Items from a data source
▶
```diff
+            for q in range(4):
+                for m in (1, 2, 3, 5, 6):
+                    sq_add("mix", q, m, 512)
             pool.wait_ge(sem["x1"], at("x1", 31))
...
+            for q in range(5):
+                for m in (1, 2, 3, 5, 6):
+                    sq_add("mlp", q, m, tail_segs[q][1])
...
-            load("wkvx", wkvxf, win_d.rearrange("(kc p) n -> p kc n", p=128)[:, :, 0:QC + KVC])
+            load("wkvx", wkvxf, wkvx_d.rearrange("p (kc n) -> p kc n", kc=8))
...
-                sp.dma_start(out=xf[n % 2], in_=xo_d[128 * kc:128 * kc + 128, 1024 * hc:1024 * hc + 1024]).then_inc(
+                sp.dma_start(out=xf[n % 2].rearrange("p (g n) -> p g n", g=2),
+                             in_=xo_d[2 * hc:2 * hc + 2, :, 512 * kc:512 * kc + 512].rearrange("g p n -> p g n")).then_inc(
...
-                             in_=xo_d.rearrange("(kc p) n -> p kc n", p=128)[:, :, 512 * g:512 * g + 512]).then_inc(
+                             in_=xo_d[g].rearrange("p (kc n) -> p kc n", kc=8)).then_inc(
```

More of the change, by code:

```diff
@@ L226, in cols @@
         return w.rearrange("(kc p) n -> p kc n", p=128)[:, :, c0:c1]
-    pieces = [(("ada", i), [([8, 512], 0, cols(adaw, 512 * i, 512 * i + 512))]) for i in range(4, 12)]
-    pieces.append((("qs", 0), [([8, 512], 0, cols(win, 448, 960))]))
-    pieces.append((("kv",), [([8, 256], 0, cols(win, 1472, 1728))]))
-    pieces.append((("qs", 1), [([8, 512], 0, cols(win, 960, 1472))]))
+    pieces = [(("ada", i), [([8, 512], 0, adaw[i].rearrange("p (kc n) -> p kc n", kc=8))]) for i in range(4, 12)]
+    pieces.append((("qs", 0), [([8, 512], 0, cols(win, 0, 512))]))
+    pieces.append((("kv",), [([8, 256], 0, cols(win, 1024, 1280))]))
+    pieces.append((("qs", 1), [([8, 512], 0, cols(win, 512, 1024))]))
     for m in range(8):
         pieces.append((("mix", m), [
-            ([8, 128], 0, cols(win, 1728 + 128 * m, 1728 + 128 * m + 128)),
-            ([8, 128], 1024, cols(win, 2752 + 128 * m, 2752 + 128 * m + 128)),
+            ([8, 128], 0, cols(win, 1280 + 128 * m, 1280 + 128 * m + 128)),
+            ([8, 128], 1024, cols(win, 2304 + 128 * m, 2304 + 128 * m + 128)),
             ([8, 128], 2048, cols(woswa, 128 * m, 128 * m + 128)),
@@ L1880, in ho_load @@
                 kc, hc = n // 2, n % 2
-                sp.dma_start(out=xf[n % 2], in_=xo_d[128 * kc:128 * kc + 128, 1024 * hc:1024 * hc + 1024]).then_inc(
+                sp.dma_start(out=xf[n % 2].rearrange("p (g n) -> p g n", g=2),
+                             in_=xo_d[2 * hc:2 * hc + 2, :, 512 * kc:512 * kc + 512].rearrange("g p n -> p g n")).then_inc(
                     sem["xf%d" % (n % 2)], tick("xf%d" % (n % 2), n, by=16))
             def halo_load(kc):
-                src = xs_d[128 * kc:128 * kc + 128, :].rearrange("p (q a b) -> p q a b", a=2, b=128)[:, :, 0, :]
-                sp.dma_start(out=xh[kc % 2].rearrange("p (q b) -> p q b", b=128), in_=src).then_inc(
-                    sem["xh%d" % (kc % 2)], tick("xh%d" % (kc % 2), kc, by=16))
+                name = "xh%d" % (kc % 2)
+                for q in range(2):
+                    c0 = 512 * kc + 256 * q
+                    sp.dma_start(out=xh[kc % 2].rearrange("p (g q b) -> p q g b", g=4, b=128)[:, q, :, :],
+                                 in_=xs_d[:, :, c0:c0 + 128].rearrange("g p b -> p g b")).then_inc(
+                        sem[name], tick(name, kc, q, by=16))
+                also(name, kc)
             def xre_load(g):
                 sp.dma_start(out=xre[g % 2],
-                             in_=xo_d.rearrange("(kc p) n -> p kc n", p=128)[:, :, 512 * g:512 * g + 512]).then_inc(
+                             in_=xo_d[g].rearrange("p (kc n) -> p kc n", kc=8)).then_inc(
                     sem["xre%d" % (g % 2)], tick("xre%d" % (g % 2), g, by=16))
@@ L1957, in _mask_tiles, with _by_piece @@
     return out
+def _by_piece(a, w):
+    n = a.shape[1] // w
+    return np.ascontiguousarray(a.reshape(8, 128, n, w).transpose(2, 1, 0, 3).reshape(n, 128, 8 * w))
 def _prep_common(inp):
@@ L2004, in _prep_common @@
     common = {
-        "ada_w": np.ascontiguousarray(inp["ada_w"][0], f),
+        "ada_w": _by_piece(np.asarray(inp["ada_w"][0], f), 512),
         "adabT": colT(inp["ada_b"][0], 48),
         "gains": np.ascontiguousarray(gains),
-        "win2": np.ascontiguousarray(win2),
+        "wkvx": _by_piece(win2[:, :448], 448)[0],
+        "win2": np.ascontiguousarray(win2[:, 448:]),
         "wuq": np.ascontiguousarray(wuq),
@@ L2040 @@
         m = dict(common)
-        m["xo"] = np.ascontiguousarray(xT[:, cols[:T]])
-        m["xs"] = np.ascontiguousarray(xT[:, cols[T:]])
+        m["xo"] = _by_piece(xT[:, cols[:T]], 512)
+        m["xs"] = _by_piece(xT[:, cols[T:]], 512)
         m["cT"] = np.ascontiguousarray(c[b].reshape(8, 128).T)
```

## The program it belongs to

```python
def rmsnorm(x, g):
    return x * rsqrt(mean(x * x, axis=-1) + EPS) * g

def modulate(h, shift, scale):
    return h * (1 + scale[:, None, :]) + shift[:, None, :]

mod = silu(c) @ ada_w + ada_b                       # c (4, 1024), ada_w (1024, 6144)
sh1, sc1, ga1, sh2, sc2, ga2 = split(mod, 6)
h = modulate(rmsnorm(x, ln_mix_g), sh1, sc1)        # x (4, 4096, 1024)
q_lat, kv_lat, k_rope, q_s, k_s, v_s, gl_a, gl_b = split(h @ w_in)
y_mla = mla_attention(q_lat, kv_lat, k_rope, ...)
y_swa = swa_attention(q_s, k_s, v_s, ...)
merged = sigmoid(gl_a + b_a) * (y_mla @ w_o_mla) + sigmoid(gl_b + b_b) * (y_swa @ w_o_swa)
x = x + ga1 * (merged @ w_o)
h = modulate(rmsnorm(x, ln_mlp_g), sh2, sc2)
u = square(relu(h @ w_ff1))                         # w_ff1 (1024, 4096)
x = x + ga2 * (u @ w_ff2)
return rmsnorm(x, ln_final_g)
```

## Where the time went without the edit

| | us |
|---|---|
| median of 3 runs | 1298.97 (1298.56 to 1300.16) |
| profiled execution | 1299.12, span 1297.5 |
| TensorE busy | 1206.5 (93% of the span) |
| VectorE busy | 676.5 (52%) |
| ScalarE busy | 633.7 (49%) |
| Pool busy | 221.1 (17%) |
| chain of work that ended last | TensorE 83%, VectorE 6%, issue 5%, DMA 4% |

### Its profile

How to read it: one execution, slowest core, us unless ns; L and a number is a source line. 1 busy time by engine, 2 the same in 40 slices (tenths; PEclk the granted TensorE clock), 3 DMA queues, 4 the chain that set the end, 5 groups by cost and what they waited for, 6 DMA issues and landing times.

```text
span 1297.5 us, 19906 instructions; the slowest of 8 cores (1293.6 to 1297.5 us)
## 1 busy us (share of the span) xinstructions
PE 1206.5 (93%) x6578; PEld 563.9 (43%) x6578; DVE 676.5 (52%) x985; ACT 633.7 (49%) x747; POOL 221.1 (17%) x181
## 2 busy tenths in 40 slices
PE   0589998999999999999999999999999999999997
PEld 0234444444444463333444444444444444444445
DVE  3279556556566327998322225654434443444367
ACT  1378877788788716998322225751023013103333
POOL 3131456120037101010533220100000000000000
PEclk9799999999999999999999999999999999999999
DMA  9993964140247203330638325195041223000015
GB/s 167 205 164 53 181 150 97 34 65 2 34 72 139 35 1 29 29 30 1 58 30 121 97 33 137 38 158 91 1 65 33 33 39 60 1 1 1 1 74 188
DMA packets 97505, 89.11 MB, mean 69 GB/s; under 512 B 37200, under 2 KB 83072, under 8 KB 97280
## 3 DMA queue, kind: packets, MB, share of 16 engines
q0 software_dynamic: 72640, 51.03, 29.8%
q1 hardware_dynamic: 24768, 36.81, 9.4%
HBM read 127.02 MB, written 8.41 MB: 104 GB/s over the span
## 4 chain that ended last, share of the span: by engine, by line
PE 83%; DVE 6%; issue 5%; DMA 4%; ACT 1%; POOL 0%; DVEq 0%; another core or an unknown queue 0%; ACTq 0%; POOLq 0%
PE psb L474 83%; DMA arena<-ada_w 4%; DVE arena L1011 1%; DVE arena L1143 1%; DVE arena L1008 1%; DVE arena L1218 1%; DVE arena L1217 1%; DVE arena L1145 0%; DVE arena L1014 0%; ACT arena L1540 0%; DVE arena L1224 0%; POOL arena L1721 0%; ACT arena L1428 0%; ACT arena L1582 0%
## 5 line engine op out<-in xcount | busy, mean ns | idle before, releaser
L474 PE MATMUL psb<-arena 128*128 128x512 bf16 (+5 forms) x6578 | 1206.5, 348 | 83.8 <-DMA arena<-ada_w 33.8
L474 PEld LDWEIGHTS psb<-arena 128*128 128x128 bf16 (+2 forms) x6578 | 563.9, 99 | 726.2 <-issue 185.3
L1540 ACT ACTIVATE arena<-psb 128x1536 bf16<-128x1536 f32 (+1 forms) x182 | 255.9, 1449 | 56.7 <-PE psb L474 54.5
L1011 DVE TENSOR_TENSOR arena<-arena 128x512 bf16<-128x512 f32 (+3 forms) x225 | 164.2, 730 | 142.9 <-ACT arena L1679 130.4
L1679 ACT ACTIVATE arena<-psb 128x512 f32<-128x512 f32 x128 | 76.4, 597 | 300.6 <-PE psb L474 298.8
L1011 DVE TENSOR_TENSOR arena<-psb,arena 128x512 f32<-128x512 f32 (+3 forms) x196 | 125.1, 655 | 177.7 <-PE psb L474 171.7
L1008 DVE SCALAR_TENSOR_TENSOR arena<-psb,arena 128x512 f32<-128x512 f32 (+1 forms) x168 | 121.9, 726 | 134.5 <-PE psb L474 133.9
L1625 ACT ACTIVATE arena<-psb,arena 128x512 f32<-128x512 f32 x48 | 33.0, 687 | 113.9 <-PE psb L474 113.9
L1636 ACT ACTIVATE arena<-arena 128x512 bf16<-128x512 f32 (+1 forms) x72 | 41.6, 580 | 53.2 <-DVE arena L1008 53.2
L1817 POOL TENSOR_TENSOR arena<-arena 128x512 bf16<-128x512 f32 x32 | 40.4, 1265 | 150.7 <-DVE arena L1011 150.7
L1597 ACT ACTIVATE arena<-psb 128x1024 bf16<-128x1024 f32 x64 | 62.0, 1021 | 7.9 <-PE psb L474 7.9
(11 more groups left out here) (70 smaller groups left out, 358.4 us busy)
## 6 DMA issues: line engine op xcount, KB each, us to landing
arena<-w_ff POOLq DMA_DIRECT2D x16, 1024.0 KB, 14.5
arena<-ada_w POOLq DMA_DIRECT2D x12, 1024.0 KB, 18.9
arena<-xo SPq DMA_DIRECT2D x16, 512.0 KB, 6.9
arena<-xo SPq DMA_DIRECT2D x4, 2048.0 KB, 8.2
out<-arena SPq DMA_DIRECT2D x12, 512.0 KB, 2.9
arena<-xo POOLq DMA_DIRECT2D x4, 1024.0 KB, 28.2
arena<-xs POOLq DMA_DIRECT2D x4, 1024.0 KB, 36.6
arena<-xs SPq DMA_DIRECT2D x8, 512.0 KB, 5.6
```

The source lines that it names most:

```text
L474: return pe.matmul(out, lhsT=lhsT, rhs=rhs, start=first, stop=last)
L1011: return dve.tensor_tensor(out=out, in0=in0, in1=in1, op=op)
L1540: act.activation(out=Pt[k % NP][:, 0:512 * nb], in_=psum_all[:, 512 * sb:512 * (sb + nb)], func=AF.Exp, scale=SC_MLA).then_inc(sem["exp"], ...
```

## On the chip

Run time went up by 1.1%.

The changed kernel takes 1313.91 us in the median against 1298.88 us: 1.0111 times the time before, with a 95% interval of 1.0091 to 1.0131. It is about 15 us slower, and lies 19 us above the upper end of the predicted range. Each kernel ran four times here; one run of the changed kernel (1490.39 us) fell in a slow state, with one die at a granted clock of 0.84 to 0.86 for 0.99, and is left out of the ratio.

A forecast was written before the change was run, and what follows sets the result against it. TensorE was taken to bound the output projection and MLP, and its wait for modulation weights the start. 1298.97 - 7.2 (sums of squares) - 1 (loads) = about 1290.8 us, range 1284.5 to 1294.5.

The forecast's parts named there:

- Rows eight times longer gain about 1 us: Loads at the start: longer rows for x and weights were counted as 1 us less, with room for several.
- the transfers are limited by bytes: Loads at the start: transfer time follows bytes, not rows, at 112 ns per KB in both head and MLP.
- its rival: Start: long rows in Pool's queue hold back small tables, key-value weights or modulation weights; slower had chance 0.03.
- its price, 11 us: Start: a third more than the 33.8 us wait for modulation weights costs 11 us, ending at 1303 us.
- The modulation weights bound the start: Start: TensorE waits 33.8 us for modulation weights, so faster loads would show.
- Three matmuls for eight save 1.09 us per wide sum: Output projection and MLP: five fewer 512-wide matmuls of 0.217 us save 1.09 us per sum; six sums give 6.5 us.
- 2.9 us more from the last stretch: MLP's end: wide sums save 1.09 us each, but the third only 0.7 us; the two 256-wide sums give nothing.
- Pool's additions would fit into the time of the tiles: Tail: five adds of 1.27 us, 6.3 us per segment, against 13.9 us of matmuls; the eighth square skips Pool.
◀
* _What this task involves_
In the entries above, which lines hold the word "tick"? Copy them out.

* _Output for this task_
                     sem["xf%d" % (n % 2)], tick("xf%d" % (n % 2), n, by=16))
-                    sem["xh%d" % (kc % 2)], tick("xh%d" % (kc % 2), kc, by=16))
+                        sem[name], tick(name, kc, q, by=16))
                     sem["xre%d" % (g % 2)], tick("xre%d" % (g % 2), g, by=16))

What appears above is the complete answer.